**Information given:**
● ● ●

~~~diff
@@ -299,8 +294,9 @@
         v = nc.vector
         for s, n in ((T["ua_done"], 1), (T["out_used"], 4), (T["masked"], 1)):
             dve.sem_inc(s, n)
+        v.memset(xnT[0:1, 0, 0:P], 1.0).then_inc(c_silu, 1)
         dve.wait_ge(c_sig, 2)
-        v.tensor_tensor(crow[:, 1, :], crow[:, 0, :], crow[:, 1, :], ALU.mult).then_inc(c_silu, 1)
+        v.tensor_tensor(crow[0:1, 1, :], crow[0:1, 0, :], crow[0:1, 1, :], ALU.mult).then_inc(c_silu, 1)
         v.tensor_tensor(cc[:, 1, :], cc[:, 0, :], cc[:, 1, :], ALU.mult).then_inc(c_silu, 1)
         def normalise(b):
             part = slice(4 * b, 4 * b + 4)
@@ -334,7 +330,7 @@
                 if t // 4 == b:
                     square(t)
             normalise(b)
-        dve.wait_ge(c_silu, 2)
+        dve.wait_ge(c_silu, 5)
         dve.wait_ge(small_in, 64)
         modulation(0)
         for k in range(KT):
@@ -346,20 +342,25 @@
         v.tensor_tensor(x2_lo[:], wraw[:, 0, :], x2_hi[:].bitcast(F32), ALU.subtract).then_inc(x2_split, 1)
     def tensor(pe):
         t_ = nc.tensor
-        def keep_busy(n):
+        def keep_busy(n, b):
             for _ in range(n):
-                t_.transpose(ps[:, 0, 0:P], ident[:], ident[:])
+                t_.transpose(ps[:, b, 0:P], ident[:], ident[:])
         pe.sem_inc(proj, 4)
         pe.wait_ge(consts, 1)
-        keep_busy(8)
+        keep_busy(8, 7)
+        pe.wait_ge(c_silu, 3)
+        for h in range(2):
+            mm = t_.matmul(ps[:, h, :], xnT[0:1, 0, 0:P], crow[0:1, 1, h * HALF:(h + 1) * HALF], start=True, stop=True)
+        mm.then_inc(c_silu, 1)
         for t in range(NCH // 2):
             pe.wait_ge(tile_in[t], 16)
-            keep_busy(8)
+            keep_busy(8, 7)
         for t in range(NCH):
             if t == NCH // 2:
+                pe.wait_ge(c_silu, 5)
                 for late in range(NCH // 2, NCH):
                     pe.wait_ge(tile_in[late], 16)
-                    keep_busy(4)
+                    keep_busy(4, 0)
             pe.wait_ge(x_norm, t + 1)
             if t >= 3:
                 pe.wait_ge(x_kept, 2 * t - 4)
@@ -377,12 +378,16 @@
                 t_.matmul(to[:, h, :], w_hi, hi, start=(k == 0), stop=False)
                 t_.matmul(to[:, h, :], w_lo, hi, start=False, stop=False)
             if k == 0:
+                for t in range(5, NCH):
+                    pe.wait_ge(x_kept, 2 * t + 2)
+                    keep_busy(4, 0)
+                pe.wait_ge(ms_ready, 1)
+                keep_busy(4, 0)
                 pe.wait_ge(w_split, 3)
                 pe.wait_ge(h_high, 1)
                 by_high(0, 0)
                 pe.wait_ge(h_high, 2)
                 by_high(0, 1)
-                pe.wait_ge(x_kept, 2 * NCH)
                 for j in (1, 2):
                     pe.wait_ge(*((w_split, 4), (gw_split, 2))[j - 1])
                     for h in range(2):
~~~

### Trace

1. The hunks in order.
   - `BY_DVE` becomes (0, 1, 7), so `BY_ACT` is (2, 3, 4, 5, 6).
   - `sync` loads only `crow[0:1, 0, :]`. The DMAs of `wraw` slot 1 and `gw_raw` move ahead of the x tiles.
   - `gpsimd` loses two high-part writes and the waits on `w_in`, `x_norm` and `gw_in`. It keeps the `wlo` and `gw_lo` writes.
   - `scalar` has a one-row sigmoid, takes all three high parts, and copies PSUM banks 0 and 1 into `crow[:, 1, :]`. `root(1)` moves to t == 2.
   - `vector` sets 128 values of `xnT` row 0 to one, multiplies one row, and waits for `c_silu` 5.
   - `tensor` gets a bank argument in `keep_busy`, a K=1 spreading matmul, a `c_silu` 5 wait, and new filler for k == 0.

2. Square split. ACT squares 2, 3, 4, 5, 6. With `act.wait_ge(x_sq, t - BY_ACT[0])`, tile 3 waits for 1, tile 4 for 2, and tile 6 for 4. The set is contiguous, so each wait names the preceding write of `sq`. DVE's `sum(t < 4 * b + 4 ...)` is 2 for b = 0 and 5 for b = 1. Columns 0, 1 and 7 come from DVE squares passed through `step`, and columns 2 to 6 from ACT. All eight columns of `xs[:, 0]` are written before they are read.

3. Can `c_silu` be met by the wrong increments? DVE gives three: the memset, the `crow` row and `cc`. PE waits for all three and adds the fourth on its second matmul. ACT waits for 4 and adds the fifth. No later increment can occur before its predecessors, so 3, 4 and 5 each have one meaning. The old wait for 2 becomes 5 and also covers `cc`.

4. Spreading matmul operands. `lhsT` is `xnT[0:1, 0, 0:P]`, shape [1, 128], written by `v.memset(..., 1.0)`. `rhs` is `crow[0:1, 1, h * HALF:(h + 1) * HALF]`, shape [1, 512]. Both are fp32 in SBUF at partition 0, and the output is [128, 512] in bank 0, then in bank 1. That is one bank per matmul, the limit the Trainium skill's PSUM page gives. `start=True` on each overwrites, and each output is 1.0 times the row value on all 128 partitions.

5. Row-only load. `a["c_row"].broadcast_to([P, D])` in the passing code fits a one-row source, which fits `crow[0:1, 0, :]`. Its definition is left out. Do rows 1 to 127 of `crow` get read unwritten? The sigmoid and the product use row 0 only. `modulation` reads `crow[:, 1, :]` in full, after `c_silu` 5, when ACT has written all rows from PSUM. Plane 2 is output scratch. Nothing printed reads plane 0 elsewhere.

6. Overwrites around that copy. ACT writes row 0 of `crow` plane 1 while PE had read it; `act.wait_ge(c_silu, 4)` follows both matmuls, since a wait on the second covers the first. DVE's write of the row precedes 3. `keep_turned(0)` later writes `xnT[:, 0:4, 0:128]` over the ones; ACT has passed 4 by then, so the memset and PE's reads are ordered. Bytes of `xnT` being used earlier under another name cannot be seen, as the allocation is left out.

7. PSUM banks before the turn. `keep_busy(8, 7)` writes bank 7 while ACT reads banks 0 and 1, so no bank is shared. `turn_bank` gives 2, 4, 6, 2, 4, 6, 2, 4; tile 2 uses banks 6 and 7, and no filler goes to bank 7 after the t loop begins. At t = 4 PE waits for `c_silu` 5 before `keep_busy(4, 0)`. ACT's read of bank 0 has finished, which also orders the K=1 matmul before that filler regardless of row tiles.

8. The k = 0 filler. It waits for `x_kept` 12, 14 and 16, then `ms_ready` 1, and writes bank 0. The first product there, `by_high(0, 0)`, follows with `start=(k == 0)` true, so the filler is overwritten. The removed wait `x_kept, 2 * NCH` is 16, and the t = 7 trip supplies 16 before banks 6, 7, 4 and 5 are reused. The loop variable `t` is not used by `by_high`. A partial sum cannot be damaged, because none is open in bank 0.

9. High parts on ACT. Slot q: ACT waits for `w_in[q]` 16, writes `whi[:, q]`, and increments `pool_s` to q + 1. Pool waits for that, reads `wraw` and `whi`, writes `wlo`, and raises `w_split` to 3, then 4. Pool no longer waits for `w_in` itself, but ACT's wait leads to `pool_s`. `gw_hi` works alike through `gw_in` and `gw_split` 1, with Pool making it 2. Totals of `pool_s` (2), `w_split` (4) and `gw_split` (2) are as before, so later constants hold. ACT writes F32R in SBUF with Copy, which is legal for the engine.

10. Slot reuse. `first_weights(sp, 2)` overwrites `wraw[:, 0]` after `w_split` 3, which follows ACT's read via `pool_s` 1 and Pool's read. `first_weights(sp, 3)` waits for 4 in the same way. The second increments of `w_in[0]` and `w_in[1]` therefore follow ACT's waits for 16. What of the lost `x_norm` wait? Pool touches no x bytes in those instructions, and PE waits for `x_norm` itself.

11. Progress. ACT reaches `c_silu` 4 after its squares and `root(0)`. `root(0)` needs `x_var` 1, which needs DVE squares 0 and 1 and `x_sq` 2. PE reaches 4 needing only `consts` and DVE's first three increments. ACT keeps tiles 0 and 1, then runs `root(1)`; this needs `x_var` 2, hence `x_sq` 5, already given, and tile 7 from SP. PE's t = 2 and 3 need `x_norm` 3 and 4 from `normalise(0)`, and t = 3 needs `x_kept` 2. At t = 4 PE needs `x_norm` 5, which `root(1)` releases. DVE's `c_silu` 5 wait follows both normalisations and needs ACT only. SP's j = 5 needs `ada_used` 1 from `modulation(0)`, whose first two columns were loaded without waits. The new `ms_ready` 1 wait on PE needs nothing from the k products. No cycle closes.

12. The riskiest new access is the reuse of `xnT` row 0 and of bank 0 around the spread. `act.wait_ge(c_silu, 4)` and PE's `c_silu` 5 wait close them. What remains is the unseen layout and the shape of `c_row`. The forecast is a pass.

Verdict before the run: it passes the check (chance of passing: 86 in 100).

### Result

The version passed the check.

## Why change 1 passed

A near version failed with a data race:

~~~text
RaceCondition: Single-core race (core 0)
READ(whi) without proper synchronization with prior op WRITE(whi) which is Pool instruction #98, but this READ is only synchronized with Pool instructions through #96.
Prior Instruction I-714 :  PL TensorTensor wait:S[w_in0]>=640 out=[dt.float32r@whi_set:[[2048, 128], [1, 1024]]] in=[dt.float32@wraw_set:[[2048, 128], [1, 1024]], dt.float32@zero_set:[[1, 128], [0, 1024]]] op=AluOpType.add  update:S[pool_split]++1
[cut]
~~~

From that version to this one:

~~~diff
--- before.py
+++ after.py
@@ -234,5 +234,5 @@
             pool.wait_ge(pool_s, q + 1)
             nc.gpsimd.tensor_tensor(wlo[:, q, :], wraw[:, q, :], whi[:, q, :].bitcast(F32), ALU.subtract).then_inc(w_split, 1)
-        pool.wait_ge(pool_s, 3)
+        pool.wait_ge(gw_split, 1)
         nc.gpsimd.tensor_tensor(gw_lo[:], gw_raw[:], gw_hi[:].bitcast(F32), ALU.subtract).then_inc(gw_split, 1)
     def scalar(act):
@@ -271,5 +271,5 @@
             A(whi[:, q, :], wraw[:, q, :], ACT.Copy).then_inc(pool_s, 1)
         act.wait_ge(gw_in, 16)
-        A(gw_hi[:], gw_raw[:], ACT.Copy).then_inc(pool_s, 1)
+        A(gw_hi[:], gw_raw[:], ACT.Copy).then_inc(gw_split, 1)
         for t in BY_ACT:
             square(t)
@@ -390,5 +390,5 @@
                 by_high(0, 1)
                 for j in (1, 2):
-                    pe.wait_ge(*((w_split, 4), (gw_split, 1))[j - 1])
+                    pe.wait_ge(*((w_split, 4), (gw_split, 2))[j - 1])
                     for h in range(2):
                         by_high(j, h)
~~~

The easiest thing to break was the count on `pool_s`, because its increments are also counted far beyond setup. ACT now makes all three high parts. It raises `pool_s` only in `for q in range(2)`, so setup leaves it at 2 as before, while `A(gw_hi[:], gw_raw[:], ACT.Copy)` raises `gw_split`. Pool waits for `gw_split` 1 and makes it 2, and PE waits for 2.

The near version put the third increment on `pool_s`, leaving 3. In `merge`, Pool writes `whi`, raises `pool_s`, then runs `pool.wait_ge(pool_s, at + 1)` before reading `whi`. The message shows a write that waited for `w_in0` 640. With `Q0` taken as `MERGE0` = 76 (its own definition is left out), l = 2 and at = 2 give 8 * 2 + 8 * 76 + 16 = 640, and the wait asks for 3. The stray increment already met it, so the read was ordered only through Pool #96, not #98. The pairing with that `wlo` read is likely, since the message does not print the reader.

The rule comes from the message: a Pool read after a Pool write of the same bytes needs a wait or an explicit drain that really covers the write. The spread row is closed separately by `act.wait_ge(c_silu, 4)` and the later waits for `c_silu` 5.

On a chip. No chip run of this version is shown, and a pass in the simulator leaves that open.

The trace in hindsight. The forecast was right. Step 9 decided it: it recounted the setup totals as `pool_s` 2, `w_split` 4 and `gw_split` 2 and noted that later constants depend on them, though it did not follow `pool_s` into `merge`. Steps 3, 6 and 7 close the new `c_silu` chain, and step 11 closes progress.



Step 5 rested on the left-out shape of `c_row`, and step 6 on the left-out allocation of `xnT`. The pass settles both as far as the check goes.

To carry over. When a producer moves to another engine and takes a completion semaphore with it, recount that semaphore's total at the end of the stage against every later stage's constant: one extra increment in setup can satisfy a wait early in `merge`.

● ● ●

**Instructions for the task:**
Provide only the number of lines in the records containing the string "around".

**Finished task:**
2